### [Records for the exercise]
····················
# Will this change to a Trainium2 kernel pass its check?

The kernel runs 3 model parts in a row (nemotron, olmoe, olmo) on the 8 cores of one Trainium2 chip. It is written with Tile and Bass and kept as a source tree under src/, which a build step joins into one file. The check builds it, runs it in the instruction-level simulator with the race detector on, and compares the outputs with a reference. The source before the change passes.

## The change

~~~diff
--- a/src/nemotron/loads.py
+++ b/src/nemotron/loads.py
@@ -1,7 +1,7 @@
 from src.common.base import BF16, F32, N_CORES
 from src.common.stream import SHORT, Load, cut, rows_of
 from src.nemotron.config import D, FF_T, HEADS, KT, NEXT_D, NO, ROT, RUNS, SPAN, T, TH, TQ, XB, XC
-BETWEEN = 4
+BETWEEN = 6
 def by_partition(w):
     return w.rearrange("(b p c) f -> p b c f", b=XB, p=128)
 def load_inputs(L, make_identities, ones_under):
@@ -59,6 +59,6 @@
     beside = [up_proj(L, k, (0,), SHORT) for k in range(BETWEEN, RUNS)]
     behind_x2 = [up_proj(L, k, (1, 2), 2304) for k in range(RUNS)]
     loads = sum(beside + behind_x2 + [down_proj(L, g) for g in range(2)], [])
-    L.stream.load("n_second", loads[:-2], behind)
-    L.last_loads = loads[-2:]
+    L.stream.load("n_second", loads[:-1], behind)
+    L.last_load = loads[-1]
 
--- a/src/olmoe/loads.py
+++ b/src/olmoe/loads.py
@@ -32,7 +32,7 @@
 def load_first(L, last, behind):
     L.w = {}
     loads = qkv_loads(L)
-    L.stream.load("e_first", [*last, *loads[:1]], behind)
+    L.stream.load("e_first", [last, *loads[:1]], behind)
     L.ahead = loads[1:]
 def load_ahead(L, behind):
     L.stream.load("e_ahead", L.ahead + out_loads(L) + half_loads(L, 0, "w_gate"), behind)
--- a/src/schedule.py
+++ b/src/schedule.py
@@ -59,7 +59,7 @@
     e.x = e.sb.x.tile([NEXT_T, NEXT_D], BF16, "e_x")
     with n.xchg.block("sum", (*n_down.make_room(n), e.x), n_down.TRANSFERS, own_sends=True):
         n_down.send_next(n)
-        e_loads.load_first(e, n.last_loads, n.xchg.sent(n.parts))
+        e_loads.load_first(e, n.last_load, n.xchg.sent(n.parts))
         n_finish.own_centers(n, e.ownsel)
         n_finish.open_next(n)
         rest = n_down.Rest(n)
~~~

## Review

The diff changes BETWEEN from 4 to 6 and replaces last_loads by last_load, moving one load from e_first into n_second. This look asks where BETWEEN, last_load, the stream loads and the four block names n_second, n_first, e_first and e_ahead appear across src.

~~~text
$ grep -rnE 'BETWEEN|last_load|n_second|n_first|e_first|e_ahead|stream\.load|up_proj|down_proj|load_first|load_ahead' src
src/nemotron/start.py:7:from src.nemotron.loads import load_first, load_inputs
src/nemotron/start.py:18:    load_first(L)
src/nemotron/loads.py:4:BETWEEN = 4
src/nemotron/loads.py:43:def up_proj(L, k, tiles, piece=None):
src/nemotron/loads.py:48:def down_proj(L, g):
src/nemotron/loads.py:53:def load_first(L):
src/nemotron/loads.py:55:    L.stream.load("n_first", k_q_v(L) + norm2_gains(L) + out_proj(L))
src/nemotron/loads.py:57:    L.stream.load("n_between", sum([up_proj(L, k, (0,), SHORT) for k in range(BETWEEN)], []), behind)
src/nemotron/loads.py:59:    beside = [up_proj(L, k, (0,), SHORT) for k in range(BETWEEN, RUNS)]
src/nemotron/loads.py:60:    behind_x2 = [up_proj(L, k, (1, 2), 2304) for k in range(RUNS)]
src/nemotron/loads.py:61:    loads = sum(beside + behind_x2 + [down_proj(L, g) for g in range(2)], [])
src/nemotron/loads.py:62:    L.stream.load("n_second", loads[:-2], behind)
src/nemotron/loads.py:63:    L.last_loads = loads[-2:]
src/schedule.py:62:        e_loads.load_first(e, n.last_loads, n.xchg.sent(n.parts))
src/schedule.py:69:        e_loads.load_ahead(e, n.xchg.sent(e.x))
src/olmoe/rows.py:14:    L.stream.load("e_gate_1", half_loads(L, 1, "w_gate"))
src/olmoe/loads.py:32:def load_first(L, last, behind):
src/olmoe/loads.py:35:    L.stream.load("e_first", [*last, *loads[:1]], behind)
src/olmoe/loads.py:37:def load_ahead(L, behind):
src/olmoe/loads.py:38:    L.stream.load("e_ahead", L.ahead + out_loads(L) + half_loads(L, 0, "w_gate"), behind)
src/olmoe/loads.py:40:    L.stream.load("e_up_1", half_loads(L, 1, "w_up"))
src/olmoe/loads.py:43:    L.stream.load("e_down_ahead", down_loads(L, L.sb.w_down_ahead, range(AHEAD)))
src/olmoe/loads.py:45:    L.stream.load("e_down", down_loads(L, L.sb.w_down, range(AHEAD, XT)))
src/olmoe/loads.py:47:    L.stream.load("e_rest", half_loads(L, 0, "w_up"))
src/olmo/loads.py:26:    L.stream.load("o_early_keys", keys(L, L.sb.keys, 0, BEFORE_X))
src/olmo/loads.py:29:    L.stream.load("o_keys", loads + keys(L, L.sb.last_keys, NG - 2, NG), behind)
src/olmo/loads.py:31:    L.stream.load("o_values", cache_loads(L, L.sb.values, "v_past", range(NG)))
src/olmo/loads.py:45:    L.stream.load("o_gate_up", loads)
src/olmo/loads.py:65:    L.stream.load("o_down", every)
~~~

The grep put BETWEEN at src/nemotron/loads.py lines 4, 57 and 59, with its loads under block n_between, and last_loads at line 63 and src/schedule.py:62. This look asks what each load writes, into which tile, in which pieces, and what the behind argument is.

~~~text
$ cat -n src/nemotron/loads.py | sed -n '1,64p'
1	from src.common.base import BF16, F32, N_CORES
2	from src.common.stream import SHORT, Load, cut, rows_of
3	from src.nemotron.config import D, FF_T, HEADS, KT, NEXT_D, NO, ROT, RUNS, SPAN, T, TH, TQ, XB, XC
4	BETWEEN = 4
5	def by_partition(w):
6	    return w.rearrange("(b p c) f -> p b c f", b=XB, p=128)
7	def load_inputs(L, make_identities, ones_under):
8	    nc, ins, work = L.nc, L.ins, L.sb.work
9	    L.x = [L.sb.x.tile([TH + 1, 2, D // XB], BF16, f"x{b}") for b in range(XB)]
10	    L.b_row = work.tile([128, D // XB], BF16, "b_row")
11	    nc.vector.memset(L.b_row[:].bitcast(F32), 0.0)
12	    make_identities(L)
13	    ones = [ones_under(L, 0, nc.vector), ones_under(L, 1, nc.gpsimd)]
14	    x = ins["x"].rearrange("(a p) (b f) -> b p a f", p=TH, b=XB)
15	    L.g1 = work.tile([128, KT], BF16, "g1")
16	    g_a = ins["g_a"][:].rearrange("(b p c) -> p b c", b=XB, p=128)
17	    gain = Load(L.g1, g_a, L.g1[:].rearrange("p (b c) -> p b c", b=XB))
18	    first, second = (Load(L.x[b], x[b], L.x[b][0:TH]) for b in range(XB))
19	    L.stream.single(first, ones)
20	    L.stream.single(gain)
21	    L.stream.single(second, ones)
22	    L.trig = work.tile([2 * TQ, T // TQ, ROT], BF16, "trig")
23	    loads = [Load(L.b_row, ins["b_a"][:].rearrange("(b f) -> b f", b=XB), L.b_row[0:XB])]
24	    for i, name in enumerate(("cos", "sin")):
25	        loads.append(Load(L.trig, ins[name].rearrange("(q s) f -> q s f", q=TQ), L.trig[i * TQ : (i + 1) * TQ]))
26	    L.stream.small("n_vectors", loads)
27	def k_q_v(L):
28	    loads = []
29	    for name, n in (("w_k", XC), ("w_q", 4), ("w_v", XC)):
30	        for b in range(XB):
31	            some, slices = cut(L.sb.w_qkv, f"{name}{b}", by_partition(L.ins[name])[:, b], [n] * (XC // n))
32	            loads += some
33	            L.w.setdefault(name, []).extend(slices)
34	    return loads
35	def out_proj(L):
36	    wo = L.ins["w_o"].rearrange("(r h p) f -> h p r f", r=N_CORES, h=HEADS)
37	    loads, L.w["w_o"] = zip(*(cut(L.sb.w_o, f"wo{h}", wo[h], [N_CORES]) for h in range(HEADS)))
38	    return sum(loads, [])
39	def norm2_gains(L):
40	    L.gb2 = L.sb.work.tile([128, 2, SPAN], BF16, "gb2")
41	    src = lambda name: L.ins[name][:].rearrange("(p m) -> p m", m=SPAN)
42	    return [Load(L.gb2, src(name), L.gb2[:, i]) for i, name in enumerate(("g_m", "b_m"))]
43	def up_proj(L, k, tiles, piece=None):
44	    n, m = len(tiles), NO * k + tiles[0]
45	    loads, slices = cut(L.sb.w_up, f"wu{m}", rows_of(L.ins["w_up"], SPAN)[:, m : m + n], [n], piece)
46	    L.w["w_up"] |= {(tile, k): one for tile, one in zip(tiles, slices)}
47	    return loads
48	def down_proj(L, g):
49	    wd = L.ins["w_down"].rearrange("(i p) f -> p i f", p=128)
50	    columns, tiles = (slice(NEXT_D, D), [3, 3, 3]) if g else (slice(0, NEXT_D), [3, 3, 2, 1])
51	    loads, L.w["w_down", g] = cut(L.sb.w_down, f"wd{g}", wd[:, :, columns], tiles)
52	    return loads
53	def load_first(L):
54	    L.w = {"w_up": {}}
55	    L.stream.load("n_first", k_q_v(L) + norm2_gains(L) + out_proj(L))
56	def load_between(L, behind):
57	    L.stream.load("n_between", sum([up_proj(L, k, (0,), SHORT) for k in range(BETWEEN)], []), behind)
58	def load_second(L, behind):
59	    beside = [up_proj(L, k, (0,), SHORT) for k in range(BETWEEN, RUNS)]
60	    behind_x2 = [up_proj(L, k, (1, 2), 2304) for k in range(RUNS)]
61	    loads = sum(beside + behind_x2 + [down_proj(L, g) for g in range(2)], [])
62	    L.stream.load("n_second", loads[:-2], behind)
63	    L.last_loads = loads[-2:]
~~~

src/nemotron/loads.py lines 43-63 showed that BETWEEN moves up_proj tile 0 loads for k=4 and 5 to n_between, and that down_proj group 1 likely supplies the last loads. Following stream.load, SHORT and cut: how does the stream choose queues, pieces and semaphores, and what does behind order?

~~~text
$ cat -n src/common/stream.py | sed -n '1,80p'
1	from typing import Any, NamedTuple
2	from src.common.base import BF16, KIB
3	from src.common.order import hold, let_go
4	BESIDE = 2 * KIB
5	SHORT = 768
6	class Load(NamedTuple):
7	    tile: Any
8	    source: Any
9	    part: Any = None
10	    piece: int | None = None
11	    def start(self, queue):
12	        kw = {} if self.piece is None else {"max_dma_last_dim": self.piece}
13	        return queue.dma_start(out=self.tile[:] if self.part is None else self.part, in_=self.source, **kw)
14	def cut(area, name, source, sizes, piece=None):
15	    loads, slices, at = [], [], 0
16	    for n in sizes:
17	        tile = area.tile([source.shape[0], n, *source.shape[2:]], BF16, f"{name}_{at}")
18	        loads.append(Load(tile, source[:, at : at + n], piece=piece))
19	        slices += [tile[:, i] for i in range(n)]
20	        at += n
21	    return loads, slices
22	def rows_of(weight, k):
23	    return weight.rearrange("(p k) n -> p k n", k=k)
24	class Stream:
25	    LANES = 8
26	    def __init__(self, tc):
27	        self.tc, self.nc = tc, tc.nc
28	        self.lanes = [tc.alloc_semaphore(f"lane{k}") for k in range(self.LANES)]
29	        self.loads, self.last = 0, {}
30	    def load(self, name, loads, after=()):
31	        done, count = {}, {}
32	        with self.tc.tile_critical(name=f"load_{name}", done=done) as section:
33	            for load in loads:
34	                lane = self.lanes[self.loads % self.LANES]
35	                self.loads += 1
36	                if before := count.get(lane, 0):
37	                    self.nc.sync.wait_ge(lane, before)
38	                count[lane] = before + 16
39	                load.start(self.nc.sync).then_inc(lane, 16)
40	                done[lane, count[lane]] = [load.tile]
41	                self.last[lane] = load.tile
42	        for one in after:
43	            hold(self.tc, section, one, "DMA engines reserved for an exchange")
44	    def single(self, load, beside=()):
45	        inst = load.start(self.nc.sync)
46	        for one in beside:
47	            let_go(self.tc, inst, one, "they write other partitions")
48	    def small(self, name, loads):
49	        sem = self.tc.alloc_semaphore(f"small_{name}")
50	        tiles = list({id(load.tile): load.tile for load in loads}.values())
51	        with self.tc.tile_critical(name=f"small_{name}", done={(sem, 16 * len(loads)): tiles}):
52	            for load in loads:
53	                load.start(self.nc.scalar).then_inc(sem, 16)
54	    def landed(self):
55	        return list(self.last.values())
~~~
····················
### [Your task]
Where a line of the material holds the word "from", copy that line.

### [Task solution]
 from src.common.base import BF16, F32, N_CORES
 from src.common.stream import SHORT, Load, cut, rows_of
 from src.nemotron.config import D, FF_T, HEADS, KT, NEXT_D, NO, ROT, RUNS, SPAN, T, TH, TQ, XB, XC
The diff changes BETWEEN from 4 to 6 and replaces last_loads by last_load, moving one load from e_first into n_second. This look asks where BETWEEN, last_load, the stream loads and the four block names n_second, n_first, e_first and e_ahead appear across src.
src/nemotron/start.py:7:from src.nemotron.loads import load_first, load_inputs
1	from src.common.base import BF16, F32, N_CORES
2	from src.common.stream import SHORT, Load, cut, rows_of
3	from src.nemotron.config import D, FF_T, HEADS, KT, NEXT_D, NO, ROT, RUNS, SPAN, T, TH, TQ, XB, XC
1	from typing import Any, NamedTuple
2	from src.common.base import BF16, KIB
3	from src.common.order import hold, let_go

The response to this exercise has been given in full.